* **Work required**: State how many lines in the entries below hold the word "passes", with nothing besides the number.

BEGIN Recorded data

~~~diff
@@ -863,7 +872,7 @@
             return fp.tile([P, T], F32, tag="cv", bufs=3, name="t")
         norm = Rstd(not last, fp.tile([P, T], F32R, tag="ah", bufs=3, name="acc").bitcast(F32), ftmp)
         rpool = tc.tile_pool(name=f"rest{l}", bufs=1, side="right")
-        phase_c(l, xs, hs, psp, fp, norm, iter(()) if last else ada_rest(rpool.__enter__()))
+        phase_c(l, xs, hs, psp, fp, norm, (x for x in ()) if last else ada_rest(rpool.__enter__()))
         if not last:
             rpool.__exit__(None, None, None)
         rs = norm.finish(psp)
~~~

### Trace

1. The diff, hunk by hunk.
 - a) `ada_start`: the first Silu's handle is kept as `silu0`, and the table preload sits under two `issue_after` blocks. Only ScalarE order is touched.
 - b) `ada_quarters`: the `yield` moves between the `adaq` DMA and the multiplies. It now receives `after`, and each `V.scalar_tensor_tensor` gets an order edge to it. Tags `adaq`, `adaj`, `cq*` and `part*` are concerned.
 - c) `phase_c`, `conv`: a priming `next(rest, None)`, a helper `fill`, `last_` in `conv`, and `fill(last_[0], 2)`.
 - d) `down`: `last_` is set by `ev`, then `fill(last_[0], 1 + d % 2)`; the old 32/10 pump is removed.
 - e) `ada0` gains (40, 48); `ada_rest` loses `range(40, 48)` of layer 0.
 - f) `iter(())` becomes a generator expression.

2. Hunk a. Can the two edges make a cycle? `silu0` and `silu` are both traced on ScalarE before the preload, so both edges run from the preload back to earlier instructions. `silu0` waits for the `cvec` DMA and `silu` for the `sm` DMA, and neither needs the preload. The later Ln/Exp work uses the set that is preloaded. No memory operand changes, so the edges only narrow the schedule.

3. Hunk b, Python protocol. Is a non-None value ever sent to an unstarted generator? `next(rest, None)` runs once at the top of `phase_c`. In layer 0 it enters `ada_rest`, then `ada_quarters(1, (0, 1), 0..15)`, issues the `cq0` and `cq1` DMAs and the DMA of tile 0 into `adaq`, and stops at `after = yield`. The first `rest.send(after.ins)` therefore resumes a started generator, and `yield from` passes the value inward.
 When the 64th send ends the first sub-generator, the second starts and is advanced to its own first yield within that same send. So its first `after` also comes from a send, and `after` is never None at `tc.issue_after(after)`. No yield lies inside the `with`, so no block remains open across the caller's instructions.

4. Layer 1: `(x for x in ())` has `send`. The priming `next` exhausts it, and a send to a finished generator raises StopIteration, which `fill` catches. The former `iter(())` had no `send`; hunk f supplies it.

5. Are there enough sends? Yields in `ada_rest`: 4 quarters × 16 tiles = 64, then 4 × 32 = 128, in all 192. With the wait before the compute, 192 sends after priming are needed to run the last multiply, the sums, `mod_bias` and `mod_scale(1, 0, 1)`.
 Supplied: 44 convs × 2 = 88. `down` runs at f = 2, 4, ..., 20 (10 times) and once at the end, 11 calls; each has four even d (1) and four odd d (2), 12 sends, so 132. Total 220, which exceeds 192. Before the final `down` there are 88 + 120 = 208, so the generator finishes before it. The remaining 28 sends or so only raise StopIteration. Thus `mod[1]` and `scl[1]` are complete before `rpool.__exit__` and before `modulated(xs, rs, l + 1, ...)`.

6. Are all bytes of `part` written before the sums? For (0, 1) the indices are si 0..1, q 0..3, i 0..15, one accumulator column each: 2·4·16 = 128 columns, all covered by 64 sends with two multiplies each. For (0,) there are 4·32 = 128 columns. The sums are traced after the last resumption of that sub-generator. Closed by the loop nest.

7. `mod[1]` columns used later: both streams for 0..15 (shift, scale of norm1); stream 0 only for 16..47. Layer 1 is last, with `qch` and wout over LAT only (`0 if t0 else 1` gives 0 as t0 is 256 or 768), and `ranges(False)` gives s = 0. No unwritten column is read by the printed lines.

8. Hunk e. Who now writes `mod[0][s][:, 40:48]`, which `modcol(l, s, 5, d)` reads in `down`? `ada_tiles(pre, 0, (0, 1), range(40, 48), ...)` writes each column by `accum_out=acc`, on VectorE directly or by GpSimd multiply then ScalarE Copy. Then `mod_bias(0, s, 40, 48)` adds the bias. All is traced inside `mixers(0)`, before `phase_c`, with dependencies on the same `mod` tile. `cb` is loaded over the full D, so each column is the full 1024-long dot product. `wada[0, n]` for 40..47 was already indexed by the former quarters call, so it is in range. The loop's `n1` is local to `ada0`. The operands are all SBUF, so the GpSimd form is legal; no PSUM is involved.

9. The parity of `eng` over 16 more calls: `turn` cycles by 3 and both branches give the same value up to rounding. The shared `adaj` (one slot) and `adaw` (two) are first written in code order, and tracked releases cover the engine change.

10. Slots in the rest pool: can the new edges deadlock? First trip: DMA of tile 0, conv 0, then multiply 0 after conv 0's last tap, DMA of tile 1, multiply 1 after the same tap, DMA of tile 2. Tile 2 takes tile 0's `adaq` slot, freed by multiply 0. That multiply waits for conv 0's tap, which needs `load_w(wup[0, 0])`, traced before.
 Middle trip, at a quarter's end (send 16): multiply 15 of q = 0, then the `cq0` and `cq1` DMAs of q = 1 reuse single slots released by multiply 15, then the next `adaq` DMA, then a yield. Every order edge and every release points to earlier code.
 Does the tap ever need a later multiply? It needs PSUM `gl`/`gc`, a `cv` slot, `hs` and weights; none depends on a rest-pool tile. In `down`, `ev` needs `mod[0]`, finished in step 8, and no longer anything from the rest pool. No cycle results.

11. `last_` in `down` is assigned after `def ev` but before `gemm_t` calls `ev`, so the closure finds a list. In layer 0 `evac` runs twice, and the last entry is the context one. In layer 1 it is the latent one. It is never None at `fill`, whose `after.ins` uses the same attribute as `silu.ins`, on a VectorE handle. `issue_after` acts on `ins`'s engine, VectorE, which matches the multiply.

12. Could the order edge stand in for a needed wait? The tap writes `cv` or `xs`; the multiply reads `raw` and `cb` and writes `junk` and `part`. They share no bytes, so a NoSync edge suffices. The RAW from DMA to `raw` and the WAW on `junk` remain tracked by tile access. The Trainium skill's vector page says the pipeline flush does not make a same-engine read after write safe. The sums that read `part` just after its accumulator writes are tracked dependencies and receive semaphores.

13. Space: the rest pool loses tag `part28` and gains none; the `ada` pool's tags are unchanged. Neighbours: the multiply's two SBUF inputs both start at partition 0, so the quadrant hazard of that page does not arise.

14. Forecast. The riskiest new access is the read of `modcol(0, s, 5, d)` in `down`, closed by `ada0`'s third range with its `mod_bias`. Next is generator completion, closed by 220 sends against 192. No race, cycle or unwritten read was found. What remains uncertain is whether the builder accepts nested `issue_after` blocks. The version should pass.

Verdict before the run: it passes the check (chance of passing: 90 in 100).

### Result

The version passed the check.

END Recorded data
BEGIN Recorded data

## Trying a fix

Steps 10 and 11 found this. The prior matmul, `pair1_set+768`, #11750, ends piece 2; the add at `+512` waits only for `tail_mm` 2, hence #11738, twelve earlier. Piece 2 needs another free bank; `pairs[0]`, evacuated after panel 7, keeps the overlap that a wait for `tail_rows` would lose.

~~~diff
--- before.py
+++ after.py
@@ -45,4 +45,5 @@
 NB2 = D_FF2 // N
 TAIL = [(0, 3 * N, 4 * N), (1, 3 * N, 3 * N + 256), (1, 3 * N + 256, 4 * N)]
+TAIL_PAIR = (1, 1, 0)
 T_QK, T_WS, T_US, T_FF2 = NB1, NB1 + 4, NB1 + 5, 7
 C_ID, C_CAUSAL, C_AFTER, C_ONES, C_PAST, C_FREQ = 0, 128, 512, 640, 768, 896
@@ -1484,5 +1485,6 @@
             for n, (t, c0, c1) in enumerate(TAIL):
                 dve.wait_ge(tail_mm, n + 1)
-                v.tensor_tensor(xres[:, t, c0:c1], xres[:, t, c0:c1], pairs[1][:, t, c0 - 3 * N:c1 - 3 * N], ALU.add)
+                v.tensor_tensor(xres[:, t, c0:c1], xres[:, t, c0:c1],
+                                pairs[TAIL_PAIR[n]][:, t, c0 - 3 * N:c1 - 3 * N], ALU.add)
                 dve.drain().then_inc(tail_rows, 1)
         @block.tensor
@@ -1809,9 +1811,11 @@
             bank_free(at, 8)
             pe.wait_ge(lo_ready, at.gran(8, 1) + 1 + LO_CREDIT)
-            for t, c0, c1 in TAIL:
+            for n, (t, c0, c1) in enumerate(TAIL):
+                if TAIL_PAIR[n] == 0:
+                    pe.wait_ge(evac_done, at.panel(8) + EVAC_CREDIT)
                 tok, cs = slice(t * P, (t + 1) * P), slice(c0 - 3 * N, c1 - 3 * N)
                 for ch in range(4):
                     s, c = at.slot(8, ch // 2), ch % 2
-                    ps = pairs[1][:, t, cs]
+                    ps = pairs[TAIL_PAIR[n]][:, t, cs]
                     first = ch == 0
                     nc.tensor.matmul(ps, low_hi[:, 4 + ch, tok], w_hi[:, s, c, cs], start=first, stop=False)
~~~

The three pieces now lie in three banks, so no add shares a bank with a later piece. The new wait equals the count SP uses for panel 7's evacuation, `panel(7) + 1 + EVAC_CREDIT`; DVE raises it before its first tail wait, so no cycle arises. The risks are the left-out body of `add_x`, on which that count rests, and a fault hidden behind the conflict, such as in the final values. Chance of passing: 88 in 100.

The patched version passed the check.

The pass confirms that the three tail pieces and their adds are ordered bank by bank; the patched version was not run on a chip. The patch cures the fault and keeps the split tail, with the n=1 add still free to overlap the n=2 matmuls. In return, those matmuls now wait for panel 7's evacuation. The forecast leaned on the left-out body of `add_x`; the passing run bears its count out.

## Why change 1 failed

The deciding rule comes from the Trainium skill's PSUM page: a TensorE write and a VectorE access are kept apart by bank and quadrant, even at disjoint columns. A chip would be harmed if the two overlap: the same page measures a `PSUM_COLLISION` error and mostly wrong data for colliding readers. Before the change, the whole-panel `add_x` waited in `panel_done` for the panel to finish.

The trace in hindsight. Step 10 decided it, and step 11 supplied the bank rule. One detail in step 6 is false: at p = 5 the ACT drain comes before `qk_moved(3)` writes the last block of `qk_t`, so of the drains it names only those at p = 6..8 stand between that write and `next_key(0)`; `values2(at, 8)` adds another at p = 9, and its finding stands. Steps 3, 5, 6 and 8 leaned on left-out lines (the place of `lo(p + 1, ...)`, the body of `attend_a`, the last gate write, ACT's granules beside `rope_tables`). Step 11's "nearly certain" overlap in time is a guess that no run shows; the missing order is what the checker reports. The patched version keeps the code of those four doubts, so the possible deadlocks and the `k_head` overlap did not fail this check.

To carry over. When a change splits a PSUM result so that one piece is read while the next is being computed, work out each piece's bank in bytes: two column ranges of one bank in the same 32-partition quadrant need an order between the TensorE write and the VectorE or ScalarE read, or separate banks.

END Recorded data

* **Solution to this problem**: 2